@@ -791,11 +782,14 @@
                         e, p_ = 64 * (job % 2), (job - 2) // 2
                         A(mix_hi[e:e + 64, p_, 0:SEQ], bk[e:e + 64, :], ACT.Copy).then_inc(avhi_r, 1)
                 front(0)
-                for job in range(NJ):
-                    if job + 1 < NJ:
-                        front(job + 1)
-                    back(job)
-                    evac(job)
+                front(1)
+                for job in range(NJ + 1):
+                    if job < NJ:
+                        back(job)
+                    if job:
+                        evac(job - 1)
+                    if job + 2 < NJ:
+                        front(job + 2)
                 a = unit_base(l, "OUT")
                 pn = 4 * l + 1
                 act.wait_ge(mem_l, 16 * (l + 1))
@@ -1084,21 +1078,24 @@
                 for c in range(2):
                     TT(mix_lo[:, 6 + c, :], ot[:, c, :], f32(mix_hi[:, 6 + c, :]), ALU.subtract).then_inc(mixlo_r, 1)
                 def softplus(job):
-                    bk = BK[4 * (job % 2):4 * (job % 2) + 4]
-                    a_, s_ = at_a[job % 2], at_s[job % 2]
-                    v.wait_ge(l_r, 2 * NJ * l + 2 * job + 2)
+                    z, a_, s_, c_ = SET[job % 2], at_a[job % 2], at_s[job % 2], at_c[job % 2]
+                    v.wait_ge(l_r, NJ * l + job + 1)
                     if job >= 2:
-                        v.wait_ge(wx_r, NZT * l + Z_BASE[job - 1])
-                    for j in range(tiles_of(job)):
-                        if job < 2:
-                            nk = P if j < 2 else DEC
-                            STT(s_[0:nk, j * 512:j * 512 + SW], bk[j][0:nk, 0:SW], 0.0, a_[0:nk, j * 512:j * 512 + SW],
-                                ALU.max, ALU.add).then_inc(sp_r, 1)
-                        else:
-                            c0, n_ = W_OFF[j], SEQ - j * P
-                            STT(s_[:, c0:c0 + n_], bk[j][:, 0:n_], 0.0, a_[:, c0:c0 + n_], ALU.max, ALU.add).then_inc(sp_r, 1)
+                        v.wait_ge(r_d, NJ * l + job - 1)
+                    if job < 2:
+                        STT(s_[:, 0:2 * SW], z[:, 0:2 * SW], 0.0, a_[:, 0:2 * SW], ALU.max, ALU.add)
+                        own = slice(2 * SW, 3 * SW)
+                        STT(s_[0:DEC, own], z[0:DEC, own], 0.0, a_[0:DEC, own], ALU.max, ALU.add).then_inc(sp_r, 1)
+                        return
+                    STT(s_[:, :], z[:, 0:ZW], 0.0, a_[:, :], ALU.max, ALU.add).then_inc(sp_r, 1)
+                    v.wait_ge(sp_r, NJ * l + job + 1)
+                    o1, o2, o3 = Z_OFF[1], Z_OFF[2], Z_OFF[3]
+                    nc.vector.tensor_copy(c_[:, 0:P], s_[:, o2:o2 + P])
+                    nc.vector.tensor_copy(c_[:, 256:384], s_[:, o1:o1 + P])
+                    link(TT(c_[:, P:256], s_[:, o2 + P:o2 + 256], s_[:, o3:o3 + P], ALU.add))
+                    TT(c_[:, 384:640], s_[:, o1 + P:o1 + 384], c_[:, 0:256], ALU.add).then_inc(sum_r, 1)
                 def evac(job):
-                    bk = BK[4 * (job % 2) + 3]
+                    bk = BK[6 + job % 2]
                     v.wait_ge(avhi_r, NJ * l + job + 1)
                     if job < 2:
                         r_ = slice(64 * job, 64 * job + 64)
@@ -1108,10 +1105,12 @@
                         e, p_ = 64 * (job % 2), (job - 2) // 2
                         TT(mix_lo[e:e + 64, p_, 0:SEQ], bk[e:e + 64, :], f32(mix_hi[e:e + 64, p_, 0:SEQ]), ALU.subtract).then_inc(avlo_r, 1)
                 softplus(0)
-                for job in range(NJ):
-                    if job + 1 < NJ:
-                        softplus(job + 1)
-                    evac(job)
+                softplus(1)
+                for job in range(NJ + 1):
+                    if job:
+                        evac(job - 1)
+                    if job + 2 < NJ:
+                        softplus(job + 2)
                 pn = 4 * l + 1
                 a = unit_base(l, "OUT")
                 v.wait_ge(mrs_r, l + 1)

=====

Required action: Once more, give all the records exactly as they were written.

Result of this exercise:
@@ -791,11 +782,14 @@
                         e, p_ = 64 * (job % 2), (job - 2) // 2
                         A(mix_hi[e:e + 64, p_, 0:SEQ], bk[e:e + 64, :], ACT.Copy).then_inc(avhi_r, 1)
                 front(0)
-                for job in range(NJ):
-                    if job + 1 < NJ:
-                        front(job + 1)
-                    back(job)
-                    evac(job)
+                front(1)
+                for job in range(NJ + 1):
+                    if job < NJ:
+                        back(job)
+                    if job:
+                        evac(job - 1)
+                    if job + 2 < NJ:
+                        front(job + 2)
                 a = unit_base(l, "OUT")
                 pn = 4 * l + 1
                 act.wait_ge(mem_l, 16 * (l + 1))
@@ -1084,21 +1078,24 @@
                 for c in range(2):
                     TT(mix_lo[:, 6 + c, :], ot[:, c, :], f32(mix_hi[:, 6 + c, :]), ALU.subtract).then_inc(mixlo_r, 1)
                 def softplus(job):
-                    bk = BK[4 * (job % 2):4 * (job % 2) + 4]
-                    a_, s_ = at_a[job % 2], at_s[job % 2]
-                    v.wait_ge(l_r, 2 * NJ * l + 2 * job + 2)
+                    z, a_, s_, c_ = SET[job % 2], at_a[job % 2], at_s[job % 2], at_c[job % 2]
+                    v.wait_ge(l_r, NJ * l + job + 1)
                     if job >= 2:
-                        v.wait_ge(wx_r, NZT * l + Z_BASE[job - 1])
-                    for j in range(tiles_of(job)):
-                        if job < 2:
-                            nk = P if j < 2 else DEC
-                            STT(s_[0:nk, j * 512:j * 512 + SW], bk[j][0:nk, 0:SW], 0.0, a_[0:nk, j * 512:j * 512 + SW],
-                                ALU.max, ALU.add).then_inc(sp_r, 1)
-                        else:
-                            c0, n_ = W_OFF[j], SEQ - j * P
-                            STT(s_[:, c0:c0 + n_], bk[j][:, 0:n_], 0.0, a_[:, c0:c0 + n_], ALU.max, ALU.add).then_inc(sp_r, 1)
+                        v.wait_ge(r_d, NJ * l + job - 1)
+                    if job < 2:
+                        STT(s_[:, 0:2 * SW], z[:, 0:2 * SW], 0.0, a_[:, 0:2 * SW], ALU.max, ALU.add)
+                        own = slice(2 * SW, 3 * SW)
+                        STT(s_[0:DEC, own], z[0:DEC, own], 0.0, a_[0:DEC, own], ALU.max, ALU.add).then_inc(sp_r, 1)
+                        return
+                    STT(s_[:, :], z[:, 0:ZW], 0.0, a_[:, :], ALU.max, ALU.add).then_inc(sp_r, 1)
+                    v.wait_ge(sp_r, NJ * l + job + 1)
+                    o1, o2, o3 = Z_OFF[1], Z_OFF[2], Z_OFF[3]
+                    nc.vector.tensor_copy(c_[:, 0:P], s_[:, o2:o2 + P])
+                    nc.vector.tensor_copy(c_[:, 256:384], s_[:, o1:o1 + P])
+                    link(TT(c_[:, P:256], s_[:, o2 + P:o2 + 256], s_[:, o3:o3 + P], ALU.add))
+                    TT(c_[:, 384:640], s_[:, o1 + P:o1 + 384], c_[:, 0:256], ALU.add).then_inc(sum_r, 1)
                 def evac(job):
-                    bk = BK[4 * (job % 2) + 3]
+                    bk = BK[6 + job % 2]
                     v.wait_ge(avhi_r, NJ * l + job + 1)
                     if job < 2:
                         r_ = slice(64 * job, 64 * job + 64)
@@ -1108,10 +1105,12 @@
                         e, p_ = 64 * (job % 2), (job - 2) // 2
                         TT(mix_lo[e:e + 64, p_, 0:SEQ], bk[e:e + 64, :], f32(mix_hi[e:e + 64, p_, 0:SEQ]), ALU.subtract).then_inc(avlo_r, 1)
                 softplus(0)
-                for job in range(NJ):
-                    if job + 1 < NJ:
-                        softplus(job + 1)
-                    evac(job)
+                softplus(1)
+                for job in range(NJ + 1):
+                    if job:
+                        evac(job - 1)
+                    if job + 2 < NJ:
+                        softplus(job + 2)
                 pn = 4 * l + 1
                 a = unit_base(l, "OUT")
                 v.wait_ge(mrs_r, l + 1)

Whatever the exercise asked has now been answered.